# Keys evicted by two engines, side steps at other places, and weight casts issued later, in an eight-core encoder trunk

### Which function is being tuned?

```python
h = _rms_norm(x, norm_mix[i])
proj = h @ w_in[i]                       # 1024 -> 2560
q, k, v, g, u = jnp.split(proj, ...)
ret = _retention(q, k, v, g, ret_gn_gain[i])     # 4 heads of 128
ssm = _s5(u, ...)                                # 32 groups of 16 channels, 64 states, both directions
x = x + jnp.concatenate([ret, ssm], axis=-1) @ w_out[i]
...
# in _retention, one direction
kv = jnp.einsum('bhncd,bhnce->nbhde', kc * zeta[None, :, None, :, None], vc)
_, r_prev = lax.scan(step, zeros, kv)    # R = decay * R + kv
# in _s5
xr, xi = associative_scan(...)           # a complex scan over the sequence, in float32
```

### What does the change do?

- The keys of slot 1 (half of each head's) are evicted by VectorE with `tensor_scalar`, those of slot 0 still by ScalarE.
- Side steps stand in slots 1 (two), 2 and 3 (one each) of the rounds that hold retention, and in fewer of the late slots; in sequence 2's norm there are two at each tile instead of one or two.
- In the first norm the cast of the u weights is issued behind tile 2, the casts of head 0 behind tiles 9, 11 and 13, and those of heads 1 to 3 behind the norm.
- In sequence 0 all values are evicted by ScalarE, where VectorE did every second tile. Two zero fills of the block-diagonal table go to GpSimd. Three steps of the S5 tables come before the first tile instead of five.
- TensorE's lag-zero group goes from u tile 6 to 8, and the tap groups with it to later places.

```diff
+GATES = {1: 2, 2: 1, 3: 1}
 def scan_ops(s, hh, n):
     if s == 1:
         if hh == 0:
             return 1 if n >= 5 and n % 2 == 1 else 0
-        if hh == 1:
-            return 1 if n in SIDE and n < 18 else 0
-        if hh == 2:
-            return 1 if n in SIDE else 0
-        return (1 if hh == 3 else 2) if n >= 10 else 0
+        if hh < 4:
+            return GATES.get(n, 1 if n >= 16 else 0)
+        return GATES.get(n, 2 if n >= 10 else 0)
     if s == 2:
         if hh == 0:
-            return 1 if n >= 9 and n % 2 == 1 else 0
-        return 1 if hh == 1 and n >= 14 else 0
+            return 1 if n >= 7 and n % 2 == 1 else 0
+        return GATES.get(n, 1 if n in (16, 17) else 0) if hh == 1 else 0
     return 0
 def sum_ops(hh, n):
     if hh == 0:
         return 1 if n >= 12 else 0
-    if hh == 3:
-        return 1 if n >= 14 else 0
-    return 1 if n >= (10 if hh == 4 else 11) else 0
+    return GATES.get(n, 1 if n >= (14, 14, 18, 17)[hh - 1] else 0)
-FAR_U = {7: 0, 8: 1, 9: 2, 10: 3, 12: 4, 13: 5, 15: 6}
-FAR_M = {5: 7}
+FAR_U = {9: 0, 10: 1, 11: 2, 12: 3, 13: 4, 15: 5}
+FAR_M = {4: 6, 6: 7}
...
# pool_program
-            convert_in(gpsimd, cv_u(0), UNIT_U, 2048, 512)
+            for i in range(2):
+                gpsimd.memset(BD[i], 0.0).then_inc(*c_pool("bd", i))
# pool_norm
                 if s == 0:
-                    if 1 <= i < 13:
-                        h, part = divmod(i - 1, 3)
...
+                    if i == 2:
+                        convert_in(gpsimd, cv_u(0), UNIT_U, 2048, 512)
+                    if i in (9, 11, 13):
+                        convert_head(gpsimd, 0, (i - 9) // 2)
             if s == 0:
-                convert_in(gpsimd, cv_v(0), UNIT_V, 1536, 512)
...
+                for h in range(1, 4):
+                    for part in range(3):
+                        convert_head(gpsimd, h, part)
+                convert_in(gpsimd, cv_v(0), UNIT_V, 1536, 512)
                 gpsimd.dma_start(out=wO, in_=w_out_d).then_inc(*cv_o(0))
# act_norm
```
··········
Lines of the listing above that contain the word "issued" should all be returned.

# Keys evicted by two engines, side steps at other places, and weight casts issued later, in an eight-core encoder trunk
- In the first norm the cast of the u weights is issued behind tile 2, the casts of head 0 behind tiles 9, 11 and 13, and those of heads 1 to 3 behind the norm.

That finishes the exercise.